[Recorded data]

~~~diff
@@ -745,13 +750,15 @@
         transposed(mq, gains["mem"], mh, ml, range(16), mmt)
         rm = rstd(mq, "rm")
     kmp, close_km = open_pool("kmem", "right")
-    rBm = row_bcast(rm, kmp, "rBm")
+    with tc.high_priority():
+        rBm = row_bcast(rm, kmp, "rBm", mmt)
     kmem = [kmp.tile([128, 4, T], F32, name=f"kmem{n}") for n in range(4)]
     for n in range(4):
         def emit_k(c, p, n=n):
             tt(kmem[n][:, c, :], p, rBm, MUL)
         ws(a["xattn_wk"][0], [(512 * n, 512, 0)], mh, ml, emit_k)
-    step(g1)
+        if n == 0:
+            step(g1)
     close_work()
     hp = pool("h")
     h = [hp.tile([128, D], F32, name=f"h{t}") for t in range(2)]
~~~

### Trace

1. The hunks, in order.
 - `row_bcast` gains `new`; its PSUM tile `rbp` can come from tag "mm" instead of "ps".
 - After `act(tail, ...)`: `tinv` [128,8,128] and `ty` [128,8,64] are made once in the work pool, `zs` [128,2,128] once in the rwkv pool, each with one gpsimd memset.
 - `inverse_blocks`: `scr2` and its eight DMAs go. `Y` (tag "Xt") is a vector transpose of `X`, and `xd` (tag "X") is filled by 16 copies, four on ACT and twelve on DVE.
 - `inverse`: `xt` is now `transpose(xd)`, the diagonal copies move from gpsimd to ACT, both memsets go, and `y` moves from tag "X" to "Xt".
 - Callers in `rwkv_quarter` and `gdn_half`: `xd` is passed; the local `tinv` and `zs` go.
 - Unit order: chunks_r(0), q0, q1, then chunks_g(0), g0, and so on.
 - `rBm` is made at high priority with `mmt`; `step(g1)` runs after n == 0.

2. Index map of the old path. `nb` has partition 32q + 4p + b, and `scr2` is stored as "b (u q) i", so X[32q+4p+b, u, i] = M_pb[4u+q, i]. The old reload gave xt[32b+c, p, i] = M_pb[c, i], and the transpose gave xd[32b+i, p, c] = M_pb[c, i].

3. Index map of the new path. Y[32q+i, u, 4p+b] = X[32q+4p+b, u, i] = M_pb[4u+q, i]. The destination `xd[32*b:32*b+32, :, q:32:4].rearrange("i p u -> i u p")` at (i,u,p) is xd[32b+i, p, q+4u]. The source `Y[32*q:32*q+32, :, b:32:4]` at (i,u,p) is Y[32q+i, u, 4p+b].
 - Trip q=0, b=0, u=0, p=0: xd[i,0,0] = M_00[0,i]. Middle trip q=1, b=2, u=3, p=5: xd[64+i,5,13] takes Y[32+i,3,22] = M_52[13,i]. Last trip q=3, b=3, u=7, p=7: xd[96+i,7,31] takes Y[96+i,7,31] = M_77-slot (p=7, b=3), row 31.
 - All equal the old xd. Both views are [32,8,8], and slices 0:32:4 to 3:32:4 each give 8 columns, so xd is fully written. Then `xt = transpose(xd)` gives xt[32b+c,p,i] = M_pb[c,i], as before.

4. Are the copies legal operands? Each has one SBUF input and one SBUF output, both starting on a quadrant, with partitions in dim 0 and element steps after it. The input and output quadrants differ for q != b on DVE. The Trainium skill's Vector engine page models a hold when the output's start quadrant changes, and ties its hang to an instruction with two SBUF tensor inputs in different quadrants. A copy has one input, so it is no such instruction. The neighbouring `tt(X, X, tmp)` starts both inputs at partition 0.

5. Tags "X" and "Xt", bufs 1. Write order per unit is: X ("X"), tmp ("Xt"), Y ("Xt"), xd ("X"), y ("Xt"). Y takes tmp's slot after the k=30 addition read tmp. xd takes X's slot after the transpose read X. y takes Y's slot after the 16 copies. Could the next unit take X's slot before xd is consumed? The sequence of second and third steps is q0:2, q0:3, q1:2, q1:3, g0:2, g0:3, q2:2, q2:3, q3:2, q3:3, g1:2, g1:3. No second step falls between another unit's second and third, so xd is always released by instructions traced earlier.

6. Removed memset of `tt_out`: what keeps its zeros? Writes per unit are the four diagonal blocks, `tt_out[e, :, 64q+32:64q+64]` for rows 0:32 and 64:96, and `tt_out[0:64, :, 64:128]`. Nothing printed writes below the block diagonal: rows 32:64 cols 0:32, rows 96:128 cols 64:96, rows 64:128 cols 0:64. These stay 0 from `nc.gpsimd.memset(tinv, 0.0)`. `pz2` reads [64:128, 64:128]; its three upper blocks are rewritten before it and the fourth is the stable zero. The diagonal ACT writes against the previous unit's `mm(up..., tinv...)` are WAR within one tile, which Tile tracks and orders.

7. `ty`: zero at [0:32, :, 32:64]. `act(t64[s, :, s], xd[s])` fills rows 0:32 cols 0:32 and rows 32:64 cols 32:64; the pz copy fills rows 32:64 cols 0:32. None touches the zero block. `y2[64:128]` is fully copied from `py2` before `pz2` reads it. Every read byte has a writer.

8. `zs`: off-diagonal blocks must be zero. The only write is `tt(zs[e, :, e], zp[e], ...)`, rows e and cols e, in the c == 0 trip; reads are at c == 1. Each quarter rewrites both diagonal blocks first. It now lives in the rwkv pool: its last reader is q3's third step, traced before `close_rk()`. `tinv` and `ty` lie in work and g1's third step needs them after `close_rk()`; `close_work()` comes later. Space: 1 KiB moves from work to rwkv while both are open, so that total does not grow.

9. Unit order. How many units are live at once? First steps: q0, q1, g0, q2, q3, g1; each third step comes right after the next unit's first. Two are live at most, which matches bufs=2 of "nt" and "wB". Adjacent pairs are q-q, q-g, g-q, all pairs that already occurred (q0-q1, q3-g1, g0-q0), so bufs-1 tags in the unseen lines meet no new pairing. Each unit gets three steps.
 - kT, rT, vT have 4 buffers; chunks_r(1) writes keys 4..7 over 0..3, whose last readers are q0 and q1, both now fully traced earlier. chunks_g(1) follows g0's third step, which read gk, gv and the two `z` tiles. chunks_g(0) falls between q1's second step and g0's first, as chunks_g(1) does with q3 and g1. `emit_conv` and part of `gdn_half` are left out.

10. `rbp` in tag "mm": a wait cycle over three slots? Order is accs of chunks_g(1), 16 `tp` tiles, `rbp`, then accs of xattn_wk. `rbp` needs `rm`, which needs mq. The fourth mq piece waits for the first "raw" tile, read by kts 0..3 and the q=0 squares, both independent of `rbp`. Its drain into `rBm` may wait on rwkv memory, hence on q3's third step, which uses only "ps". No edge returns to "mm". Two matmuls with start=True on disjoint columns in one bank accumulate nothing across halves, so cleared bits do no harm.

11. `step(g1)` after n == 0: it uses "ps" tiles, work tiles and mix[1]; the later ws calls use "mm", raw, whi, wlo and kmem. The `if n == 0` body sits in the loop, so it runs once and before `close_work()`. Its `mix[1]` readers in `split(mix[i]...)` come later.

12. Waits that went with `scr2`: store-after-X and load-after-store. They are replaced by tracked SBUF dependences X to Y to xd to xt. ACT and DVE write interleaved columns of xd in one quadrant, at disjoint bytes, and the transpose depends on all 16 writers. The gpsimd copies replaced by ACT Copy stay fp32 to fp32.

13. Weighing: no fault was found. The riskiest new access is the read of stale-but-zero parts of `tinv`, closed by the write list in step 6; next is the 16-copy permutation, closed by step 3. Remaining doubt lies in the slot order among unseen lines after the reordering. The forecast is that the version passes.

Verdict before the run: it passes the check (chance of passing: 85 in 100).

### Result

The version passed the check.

* Problem details: Wherever the string "falls" appears in the data above, report the whole line.

* Task result:
5. Tags "X" and "Xt", bufs 1. Write order per unit is: X ("X"), tmp ("Xt"), Y ("Xt"), xd ("X"), y ("Xt"). Y takes tmp's slot after the k=30 addition read tmp. xd takes X's slot after the transpose read X. y takes Y's slot after the 16 copies. Could the next unit take X's slot before xd is consumed? The sequence of second and third steps is q0:2, q0:3, q1:2, q1:3, g0:2, g0:3, q2:2, q2:3, q3:2, q3:3, g1:2, g1:3. No second step falls between another unit's second and third, so xd is always released by instructions traced earlier.
 - kT, rT, vT have 4 buffers; chunks_r(1) writes keys 4..7 over 0..3, whose last readers are q0 and q1, both now fully traced earlier. chunks_g(1) follows g0's third step, which read gk, gv and the two `z` tiles. chunks_g(0) falls between q1's second step and g0's first, as chunks_g(1) does with q3 and g1. `emit_conv` and part of `gdn_half` are left out.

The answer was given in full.